┏━━
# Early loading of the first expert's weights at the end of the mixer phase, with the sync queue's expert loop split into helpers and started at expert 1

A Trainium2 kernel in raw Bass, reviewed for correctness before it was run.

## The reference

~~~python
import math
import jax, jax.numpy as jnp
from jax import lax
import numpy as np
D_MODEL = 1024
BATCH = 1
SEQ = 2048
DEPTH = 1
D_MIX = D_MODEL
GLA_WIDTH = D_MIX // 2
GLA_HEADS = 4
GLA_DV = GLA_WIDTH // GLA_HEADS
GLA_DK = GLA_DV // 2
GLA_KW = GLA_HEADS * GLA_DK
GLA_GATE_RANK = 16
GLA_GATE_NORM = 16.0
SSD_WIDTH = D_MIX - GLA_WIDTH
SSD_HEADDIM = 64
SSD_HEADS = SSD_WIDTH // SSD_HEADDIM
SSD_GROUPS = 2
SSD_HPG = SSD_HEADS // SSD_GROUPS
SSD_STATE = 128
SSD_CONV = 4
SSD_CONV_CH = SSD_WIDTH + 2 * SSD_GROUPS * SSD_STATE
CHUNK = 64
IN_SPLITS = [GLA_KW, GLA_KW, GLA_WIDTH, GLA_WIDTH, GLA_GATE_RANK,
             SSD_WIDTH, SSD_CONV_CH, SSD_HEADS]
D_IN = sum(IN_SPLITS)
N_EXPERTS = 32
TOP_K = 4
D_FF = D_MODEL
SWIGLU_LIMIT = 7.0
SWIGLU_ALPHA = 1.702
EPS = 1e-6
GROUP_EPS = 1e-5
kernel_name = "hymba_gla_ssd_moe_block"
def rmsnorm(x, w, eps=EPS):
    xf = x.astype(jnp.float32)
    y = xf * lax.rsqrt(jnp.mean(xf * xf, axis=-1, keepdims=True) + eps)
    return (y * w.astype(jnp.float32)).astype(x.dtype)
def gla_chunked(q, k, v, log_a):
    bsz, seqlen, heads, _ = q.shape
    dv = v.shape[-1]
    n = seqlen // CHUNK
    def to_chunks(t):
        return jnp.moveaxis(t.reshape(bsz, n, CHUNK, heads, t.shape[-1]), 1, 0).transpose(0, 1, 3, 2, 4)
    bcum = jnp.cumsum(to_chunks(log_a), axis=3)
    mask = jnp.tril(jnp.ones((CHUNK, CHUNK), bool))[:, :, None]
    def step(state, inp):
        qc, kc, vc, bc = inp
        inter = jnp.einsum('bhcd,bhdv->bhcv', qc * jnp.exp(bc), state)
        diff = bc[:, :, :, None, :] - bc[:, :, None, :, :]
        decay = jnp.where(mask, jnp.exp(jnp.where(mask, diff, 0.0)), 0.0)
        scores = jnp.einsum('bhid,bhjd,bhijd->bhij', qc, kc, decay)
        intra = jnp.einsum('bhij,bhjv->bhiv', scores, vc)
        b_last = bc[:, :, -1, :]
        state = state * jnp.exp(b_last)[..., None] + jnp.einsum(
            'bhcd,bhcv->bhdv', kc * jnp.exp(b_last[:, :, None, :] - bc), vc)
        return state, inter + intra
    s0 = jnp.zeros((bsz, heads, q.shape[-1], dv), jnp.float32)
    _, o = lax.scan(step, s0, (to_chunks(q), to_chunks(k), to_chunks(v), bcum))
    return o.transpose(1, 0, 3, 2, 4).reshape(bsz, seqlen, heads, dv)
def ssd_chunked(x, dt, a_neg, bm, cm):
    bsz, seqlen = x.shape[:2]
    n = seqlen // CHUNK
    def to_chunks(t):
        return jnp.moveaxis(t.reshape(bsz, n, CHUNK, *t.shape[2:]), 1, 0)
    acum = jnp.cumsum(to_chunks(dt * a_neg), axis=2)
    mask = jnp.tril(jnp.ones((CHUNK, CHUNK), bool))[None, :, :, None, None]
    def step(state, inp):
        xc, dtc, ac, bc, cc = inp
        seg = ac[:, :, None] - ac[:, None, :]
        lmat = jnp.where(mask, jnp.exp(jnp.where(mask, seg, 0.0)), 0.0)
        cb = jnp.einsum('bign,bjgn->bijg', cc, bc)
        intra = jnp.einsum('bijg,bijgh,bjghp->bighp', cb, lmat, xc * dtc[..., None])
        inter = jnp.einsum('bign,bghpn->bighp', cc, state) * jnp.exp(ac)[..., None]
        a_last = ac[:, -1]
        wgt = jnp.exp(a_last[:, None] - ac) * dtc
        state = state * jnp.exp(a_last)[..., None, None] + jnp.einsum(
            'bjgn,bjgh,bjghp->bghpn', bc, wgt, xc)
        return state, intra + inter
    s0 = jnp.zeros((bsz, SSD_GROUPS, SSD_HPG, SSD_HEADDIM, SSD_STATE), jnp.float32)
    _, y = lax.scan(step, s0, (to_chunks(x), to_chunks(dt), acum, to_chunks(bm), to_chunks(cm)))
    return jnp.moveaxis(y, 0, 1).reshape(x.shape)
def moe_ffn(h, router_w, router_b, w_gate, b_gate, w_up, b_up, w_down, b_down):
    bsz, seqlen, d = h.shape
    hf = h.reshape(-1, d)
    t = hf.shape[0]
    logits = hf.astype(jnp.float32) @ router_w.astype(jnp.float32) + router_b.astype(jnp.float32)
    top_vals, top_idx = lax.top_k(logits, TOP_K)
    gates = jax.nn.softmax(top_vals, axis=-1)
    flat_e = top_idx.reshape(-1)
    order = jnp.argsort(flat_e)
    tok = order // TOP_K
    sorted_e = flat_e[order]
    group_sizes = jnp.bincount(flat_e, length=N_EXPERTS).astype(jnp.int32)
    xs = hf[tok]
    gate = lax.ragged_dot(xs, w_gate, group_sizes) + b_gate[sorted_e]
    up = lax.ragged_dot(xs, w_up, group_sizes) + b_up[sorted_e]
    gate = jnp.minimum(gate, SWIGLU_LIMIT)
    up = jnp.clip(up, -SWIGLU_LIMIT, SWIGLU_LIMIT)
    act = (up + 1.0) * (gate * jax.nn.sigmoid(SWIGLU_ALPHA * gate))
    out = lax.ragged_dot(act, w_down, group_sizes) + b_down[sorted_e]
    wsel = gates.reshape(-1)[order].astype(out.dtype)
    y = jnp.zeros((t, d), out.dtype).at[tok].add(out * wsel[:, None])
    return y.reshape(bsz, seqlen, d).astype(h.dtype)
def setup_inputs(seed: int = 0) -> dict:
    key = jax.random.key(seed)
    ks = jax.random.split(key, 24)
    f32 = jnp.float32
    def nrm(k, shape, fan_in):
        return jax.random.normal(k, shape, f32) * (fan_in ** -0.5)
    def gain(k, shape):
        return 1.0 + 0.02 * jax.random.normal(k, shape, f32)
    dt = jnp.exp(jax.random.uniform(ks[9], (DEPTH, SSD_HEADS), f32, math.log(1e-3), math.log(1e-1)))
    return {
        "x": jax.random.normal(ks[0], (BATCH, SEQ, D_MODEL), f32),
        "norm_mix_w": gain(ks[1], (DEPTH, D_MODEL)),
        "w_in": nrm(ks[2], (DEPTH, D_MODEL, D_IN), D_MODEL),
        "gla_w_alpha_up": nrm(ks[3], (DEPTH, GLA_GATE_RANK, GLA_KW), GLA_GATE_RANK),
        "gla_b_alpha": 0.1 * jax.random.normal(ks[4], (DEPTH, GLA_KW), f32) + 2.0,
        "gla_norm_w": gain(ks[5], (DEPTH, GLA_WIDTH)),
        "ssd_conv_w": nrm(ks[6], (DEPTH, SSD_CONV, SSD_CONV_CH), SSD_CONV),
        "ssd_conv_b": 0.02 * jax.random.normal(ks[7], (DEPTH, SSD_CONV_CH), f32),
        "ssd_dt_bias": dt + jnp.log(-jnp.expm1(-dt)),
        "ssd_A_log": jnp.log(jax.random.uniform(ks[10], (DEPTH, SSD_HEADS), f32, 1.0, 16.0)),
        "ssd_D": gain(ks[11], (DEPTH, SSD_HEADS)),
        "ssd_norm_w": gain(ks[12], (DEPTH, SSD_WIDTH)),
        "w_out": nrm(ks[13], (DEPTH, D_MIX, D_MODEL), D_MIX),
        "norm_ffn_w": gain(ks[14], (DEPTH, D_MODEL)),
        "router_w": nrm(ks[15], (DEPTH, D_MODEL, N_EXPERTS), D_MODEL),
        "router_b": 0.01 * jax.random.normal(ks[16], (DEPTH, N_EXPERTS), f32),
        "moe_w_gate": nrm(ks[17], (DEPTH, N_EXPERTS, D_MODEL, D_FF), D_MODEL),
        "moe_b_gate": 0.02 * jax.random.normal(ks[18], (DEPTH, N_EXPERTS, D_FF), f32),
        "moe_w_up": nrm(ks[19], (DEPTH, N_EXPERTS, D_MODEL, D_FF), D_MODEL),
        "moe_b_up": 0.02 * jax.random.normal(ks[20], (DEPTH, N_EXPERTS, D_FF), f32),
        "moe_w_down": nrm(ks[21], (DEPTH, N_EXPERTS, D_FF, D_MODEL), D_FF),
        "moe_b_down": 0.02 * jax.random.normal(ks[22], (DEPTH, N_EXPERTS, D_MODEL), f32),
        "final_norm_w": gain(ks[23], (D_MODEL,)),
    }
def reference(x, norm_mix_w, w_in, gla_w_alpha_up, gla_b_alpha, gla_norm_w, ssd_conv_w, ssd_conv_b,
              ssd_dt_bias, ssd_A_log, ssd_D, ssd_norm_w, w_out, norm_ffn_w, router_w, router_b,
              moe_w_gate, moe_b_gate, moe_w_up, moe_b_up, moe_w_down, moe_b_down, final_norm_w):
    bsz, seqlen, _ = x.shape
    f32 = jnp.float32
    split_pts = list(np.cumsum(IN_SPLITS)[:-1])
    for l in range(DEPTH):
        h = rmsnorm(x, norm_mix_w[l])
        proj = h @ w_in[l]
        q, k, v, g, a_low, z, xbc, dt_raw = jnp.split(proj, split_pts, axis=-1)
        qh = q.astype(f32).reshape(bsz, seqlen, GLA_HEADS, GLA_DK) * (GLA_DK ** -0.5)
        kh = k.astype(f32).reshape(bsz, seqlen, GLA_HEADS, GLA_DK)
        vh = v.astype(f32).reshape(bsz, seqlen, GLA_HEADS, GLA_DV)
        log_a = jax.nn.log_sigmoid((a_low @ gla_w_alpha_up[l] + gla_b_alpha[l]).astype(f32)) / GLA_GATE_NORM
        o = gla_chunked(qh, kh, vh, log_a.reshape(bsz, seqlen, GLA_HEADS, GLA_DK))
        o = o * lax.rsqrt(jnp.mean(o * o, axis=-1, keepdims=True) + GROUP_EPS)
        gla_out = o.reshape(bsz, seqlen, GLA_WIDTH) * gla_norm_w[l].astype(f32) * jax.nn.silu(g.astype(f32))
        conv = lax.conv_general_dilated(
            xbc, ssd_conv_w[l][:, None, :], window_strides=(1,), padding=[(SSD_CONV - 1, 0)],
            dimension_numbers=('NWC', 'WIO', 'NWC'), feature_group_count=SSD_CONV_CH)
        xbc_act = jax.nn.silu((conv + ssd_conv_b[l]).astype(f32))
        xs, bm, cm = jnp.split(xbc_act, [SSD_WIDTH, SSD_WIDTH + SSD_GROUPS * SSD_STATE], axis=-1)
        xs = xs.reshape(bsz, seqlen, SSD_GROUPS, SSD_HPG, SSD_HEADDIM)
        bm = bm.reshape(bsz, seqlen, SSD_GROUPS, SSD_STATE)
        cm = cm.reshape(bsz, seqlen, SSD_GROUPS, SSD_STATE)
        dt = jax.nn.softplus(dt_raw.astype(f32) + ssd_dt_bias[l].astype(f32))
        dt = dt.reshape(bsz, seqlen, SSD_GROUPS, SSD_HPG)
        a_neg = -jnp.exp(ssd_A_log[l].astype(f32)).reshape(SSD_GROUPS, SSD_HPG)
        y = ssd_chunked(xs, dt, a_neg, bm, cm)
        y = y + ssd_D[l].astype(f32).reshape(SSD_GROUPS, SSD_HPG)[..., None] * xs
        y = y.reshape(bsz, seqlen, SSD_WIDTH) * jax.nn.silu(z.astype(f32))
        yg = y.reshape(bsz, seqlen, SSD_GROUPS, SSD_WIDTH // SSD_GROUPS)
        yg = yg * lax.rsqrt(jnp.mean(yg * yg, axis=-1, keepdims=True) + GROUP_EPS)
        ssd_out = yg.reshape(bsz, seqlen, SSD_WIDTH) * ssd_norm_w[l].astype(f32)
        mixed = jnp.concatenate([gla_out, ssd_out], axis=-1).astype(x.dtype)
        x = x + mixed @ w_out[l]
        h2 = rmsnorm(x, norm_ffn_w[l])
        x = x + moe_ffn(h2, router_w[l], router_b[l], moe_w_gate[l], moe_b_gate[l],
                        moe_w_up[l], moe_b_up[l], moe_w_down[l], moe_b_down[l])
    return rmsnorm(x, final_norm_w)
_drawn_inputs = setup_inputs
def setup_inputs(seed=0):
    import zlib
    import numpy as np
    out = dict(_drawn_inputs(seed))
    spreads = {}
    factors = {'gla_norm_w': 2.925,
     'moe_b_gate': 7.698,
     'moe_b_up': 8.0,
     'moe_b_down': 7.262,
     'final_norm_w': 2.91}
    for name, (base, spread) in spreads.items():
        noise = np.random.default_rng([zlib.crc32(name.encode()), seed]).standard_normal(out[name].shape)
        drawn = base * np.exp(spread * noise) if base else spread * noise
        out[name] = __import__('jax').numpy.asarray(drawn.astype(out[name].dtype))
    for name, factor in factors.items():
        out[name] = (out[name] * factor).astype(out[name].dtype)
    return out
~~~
┗━━
Your task
Check each line of the listing for "keepdims". Show those that have it.

Task response
    y = xf * lax.rsqrt(jnp.mean(xf * xf, axis=-1, keepdims=True) + eps)
        o = o * lax.rsqrt(jnp.mean(o * o, axis=-1, keepdims=True) + GROUP_EPS)
        yg = yg * lax.rsqrt(jnp.mean(yg * yg, axis=-1, keepdims=True) + GROUP_EPS)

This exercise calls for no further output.